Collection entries
┄┄┄┄┄┄┄┄┄┄

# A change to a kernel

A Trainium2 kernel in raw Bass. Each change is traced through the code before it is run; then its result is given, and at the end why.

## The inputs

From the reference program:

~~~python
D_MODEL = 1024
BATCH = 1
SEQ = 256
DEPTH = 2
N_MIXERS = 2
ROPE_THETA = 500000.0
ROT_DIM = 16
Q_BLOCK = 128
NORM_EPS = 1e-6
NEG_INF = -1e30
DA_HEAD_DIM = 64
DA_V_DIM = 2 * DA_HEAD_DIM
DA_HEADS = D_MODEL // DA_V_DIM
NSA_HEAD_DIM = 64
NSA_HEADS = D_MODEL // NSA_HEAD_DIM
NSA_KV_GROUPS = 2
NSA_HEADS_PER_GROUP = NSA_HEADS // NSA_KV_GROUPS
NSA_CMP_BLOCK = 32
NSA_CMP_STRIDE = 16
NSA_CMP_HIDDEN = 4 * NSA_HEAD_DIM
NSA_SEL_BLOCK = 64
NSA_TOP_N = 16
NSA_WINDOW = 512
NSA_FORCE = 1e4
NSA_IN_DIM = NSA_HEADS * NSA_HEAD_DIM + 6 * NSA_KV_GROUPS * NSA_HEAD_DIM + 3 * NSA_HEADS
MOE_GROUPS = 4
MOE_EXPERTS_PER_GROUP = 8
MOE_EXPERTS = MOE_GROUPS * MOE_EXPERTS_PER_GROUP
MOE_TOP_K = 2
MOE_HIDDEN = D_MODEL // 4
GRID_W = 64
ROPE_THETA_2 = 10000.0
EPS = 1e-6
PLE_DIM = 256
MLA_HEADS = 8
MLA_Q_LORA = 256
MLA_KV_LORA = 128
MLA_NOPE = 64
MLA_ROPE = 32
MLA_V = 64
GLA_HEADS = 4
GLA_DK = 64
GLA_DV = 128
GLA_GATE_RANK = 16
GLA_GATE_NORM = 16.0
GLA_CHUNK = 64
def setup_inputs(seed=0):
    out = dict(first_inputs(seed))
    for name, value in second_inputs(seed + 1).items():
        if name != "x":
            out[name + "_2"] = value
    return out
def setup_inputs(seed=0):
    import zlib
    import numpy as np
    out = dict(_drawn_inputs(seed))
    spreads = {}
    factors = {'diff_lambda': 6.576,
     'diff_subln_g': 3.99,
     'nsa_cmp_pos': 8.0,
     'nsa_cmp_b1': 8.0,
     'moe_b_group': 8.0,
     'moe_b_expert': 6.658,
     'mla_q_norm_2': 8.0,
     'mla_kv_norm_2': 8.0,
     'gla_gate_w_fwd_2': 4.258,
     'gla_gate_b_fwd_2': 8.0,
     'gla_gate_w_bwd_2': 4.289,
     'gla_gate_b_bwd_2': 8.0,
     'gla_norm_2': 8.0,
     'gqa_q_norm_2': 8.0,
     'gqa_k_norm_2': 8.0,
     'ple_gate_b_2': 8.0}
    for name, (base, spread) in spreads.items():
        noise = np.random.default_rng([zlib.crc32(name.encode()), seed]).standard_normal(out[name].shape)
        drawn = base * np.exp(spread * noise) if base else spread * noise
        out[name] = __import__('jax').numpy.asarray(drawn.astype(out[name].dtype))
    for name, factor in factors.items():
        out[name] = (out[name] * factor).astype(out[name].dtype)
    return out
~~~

┄┄┄┄┄┄┄┄┄┄

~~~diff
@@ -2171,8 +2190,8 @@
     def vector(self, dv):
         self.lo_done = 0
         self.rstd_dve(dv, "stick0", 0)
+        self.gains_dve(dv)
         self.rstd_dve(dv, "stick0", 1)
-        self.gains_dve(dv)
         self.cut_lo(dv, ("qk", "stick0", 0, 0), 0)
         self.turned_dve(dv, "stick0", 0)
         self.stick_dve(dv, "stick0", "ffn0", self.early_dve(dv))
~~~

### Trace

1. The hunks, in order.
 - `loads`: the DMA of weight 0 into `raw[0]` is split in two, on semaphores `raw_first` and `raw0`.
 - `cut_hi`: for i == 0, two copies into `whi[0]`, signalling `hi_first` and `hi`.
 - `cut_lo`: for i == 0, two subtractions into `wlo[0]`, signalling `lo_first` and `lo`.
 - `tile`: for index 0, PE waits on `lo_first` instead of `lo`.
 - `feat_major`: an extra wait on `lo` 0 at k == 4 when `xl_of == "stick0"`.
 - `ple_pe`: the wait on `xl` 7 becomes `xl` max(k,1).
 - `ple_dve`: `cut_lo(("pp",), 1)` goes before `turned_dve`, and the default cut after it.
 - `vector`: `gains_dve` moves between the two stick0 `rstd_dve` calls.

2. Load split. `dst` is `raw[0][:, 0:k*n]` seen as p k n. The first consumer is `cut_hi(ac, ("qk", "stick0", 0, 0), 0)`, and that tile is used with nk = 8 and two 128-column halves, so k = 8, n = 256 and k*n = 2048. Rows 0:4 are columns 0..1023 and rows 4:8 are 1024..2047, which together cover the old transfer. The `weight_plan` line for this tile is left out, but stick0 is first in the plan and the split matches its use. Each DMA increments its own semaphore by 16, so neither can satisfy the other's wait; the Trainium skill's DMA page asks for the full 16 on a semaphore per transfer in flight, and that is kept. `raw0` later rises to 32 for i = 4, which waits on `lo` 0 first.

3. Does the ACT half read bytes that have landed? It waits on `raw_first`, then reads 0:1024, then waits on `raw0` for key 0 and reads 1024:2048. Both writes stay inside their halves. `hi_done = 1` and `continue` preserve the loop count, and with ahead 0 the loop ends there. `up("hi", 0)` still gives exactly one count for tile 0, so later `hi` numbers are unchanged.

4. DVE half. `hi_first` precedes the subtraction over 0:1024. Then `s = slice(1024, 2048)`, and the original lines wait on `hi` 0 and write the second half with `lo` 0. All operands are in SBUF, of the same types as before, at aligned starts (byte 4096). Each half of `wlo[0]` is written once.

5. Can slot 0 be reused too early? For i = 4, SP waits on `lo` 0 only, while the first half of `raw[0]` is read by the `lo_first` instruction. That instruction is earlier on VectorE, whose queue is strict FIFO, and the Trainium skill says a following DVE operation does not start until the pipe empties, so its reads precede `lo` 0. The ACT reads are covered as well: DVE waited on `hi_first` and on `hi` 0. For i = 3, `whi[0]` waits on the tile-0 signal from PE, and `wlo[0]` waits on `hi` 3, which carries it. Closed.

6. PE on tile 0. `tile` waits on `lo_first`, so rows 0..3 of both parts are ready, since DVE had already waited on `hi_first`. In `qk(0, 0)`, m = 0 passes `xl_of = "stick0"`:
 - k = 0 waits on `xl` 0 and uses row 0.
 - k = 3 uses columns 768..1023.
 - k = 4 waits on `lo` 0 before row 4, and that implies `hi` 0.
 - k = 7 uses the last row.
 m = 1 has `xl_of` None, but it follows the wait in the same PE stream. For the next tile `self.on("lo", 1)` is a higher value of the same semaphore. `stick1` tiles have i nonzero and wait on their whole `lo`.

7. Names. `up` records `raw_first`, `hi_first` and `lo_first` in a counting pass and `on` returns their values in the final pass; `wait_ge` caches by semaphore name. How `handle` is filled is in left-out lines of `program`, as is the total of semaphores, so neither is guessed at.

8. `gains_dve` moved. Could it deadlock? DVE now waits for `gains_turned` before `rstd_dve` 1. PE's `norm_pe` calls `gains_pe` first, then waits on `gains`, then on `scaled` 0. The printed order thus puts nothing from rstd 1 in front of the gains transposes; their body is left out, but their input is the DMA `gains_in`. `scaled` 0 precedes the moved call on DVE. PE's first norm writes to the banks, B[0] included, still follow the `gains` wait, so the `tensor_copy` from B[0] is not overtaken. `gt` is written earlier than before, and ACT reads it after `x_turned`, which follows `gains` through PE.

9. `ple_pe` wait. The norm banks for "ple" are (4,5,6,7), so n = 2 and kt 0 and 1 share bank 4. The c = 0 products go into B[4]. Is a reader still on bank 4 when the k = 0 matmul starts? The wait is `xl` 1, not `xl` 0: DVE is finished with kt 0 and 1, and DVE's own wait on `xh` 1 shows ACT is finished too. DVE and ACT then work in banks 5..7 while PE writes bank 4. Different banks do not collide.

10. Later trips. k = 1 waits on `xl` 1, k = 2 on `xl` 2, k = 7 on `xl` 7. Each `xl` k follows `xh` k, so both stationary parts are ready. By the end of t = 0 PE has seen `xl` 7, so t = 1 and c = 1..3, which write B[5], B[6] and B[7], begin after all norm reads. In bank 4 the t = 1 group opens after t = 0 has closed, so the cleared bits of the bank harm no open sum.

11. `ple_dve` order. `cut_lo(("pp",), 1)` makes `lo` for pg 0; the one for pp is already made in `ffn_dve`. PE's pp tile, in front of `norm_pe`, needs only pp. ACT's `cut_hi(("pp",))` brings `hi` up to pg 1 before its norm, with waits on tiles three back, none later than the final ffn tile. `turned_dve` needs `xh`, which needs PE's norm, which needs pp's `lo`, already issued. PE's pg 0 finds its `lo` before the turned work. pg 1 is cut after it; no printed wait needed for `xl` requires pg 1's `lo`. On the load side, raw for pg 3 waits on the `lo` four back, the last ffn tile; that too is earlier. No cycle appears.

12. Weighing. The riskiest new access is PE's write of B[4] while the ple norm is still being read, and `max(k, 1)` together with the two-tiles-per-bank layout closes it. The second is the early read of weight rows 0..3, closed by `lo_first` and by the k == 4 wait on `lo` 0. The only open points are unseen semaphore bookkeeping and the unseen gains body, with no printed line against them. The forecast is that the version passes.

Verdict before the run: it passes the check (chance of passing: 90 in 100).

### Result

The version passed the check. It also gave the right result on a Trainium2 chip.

┄┄┄┄┄┄┄┄┄┄

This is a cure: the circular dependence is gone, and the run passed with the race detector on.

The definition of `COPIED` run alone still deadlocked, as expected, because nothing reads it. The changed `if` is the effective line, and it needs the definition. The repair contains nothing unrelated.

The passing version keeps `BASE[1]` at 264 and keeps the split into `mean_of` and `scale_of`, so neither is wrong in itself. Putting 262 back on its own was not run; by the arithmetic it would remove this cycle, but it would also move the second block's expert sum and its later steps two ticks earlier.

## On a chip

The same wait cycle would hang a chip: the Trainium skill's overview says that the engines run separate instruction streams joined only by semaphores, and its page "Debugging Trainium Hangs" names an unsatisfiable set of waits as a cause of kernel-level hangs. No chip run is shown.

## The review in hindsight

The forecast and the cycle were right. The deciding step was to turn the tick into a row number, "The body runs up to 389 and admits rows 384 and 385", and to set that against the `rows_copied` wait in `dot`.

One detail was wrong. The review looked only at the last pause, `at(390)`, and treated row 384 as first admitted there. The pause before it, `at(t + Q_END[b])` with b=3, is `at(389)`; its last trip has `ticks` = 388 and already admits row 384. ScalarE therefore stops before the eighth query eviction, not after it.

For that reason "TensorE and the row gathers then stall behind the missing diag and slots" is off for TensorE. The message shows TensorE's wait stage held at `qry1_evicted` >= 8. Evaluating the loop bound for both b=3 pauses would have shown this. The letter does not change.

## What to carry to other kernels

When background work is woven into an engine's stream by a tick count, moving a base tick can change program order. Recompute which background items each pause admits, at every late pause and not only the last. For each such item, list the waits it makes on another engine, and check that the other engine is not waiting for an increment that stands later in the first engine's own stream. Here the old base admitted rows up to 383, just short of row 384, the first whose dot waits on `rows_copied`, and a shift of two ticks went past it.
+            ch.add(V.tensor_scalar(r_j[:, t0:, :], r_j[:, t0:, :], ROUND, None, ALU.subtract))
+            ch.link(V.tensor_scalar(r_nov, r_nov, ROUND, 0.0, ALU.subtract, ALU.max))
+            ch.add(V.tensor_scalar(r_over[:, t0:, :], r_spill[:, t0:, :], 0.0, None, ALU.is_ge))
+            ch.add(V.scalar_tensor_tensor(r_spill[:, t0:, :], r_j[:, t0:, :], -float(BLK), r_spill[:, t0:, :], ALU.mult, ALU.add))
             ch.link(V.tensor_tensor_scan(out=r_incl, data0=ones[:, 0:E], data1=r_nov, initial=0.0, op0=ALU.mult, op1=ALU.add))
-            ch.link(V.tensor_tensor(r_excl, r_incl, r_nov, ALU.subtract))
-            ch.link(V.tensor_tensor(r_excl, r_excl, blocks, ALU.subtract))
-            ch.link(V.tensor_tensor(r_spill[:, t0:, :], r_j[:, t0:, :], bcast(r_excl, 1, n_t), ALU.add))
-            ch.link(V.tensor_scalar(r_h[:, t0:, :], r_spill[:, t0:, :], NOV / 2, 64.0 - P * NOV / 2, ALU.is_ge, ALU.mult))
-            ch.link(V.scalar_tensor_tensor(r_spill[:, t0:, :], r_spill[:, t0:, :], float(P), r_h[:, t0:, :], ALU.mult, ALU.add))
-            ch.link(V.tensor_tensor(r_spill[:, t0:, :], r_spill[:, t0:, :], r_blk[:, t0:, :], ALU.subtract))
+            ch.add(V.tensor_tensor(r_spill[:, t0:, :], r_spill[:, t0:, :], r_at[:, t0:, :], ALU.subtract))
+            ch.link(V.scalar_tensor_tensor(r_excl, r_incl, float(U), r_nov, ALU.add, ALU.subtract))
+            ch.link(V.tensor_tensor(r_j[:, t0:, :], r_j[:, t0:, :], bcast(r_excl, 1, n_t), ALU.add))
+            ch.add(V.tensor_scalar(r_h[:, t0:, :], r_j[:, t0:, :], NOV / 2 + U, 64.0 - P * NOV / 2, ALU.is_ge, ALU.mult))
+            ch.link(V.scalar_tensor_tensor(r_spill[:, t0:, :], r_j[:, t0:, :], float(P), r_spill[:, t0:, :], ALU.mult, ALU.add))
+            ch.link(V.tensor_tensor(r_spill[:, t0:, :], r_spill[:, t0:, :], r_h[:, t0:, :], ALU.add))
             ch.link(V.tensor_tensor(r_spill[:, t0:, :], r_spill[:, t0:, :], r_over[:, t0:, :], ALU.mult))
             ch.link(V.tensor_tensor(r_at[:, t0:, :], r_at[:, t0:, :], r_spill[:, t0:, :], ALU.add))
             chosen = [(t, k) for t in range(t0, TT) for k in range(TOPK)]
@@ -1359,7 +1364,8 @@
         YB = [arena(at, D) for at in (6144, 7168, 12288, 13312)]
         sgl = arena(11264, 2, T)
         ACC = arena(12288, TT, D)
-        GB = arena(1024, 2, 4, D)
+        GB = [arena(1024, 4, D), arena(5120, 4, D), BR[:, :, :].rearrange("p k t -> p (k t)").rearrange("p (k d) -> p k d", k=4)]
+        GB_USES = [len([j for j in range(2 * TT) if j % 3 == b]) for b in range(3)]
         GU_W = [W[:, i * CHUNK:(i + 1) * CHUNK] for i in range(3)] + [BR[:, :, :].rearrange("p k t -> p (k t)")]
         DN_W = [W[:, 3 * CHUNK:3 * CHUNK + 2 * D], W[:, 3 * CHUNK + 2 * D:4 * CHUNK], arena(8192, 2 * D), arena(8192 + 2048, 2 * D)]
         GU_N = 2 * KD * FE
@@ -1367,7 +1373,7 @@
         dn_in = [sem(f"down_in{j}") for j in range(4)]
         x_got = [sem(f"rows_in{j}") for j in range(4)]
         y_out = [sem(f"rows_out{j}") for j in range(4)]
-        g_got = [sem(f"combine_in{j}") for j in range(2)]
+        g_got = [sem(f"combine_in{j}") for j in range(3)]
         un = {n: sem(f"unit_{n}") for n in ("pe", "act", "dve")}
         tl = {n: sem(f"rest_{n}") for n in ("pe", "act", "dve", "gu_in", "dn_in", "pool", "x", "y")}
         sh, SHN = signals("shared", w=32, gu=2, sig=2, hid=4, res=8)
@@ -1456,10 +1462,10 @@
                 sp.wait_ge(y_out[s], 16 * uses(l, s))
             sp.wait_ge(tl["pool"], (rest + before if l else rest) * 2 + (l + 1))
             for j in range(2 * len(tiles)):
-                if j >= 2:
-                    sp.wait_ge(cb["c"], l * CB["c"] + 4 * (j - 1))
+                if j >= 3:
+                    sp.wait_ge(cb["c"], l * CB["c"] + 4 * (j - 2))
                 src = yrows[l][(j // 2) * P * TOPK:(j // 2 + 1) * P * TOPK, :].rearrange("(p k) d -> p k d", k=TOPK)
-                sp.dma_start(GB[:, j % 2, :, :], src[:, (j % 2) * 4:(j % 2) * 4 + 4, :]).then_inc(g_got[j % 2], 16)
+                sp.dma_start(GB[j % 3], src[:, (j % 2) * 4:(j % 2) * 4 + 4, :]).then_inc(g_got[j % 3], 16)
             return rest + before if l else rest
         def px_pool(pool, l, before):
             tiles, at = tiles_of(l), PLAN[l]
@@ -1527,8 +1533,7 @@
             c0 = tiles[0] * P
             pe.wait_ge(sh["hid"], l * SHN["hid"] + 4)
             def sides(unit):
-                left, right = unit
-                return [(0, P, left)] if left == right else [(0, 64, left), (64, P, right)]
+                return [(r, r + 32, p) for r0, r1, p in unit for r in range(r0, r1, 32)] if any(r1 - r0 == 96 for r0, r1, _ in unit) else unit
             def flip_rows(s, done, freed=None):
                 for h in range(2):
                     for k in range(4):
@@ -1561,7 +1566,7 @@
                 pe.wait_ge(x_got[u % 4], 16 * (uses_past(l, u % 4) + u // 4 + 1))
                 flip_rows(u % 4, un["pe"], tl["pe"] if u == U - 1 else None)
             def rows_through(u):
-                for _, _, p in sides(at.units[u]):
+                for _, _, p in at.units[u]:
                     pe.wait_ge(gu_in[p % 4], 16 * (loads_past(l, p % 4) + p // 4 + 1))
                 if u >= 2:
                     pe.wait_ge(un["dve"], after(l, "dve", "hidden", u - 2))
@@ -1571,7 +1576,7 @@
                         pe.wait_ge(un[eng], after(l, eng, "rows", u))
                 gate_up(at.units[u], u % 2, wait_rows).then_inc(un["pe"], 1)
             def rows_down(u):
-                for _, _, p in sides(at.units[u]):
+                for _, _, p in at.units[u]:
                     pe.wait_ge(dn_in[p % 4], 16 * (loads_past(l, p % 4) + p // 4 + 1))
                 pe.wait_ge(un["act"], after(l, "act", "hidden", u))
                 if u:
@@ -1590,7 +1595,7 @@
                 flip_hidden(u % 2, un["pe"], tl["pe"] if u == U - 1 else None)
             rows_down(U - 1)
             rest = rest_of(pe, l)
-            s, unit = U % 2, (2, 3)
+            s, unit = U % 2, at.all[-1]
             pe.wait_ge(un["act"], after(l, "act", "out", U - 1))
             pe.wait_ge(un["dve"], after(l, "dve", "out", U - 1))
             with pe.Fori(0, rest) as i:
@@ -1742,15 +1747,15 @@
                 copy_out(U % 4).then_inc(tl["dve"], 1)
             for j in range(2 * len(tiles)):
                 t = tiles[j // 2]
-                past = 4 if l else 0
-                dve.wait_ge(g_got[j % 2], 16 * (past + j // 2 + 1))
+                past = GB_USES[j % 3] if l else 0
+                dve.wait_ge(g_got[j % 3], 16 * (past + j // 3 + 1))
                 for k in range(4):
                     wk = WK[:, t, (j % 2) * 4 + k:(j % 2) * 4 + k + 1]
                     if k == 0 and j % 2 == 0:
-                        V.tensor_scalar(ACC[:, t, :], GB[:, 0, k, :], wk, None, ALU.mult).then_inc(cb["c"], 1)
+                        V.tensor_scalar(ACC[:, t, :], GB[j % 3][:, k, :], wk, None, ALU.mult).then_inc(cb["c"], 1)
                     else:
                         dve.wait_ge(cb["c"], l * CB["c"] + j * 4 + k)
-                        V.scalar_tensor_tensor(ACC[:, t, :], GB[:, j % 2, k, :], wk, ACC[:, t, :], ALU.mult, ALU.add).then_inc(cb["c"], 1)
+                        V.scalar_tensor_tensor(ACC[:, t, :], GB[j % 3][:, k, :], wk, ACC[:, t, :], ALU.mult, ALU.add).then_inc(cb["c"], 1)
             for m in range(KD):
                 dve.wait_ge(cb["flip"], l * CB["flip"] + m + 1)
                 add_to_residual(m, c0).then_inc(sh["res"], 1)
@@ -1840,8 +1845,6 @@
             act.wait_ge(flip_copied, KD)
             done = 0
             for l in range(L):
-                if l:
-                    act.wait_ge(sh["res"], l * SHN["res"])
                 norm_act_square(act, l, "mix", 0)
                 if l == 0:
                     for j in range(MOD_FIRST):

┄┄┄┄┄┄┄┄┄┄

_PROBLEM TO SOLVE_
Look above for the line holding "3. Does the". Print it and every line after it, exactly, through the line holding "4. DVE half.".

_EXERCISE SOLUTION_
3. Does the ACT half read bytes that have landed? It waits on `raw_first`, then reads 0:1024, then waits on `raw0` for key 0 and reads 1024:2048. Both writes stay inside their halves. `hi_done = 1` and `continue` preserve the loop count, and with ahead 0 the loop ends there. `up("hi", 0)` still gives exactly one count for tile 0, so later `hi` numbers are unchanged.

4. DVE half. `hi_first` precedes the subtraction over 0:1024. Then `s = slice(1024, 2048)`, and the original lines wait on `hi` 0 and write the second half with `lo` 0. All operands are in SBUF, of the same types as before, at aligned starts (byte 4096). Each half of `wlo[0]` is written once.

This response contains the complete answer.